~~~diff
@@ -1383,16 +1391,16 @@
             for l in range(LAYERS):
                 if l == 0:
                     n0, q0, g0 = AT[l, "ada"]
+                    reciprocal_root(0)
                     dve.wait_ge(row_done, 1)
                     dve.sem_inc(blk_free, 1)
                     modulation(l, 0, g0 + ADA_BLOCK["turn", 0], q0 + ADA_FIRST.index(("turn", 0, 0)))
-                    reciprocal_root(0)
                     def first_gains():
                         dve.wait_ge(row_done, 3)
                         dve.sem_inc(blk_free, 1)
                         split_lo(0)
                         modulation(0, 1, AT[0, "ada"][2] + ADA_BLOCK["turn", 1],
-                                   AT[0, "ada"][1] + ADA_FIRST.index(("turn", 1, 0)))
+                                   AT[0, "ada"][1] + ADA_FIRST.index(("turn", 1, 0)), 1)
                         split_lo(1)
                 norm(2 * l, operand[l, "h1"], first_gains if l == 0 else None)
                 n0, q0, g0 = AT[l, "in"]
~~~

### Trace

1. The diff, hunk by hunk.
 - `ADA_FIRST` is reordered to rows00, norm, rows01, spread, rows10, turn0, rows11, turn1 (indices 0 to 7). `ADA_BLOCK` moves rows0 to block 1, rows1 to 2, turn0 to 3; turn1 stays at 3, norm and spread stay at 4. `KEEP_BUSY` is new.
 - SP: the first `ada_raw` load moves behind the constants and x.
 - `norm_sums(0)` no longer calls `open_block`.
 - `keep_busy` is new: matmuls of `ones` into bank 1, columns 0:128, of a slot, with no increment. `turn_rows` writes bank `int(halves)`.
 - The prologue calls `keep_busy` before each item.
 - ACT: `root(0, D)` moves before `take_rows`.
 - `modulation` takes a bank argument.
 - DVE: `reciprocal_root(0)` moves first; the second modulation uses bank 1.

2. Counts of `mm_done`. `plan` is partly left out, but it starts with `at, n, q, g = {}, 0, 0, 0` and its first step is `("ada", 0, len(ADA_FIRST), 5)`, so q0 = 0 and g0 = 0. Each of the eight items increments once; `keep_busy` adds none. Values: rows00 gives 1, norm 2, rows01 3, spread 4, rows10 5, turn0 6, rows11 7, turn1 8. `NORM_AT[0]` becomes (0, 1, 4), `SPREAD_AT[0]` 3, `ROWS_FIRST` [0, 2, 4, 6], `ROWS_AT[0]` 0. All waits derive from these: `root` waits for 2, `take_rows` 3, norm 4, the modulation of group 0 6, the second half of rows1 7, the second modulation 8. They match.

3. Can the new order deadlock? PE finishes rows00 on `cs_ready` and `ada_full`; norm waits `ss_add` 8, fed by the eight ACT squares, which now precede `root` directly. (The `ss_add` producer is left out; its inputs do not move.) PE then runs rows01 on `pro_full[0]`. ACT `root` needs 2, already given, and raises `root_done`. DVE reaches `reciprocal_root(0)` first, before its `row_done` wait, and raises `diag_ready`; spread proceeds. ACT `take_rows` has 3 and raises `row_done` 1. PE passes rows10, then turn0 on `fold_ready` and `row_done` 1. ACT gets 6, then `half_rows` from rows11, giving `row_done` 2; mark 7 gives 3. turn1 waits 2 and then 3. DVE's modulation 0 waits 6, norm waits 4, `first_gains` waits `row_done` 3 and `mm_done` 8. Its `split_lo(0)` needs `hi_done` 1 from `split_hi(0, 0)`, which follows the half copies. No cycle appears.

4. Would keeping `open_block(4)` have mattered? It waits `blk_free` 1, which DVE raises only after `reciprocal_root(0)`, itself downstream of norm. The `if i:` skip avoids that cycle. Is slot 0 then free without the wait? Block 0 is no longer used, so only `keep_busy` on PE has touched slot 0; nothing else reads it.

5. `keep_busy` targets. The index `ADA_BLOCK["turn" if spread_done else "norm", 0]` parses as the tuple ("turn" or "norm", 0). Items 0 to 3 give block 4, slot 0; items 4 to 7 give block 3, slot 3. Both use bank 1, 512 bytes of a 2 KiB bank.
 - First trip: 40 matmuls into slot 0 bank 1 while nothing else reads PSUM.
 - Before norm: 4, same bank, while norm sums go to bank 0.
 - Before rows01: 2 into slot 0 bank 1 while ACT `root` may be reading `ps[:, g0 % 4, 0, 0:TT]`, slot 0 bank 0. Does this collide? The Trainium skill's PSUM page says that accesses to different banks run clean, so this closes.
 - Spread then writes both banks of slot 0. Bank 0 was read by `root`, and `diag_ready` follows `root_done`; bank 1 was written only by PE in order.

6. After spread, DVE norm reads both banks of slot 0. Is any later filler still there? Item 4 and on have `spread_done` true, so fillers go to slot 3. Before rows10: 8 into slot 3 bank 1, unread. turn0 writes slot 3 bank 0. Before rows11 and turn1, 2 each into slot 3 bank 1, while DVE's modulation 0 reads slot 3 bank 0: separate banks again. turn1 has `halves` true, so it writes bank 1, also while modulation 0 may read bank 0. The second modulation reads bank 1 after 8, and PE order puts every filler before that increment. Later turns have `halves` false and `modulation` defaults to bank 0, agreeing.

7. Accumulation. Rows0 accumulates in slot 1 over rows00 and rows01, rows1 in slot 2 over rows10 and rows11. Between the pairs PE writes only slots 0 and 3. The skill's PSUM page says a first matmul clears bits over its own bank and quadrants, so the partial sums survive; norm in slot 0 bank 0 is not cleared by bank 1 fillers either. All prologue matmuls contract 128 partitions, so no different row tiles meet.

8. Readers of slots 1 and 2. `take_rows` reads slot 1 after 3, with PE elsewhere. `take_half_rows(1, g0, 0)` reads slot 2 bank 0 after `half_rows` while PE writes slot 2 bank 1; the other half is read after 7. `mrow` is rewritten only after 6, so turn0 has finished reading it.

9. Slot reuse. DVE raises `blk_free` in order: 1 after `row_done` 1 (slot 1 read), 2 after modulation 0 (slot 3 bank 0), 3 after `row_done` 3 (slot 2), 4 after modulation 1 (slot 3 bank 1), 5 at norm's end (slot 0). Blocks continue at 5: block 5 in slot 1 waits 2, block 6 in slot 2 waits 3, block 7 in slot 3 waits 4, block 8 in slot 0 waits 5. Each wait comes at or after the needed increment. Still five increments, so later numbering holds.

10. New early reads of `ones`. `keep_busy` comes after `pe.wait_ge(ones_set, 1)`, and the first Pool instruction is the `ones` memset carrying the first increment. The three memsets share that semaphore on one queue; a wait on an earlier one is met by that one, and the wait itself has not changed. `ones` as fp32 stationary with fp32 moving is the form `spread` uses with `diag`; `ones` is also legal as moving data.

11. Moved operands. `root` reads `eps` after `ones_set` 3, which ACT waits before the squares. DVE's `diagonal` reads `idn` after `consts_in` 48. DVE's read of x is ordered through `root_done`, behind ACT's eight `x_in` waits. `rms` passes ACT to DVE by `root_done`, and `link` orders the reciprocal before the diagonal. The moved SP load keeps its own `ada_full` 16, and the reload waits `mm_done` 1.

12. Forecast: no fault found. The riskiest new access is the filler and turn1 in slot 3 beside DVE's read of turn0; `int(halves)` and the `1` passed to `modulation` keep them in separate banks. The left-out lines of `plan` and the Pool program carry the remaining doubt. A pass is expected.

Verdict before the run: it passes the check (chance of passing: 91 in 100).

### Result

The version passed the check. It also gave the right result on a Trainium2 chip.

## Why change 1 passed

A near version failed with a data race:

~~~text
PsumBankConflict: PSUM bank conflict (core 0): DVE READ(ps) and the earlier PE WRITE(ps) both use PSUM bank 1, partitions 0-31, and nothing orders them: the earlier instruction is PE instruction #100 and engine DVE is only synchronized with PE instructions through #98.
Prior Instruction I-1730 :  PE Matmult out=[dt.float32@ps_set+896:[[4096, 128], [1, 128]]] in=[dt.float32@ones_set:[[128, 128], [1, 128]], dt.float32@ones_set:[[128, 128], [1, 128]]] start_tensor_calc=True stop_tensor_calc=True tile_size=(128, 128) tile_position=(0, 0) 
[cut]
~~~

^^^^

What to produce - What you give back should be exactly the lines of the data above from the line with "is new: matmuls" through the line with "uses bank 1.", both of those included, and nothing more.

Problem solution -
 - `keep_busy` is new: matmuls of `ones` into bank 1, columns 0:128, of a slot, with no increment. `turn_rows` writes bank `int(halves)`.
 - The prologue calls `keep_busy` before each item.
 - ACT: `root(0, D)` moves before `take_rows`.
 - `modulation` takes a bank argument.
 - DVE: `reciprocal_root(0)` moves first; the second modulation uses bank 1.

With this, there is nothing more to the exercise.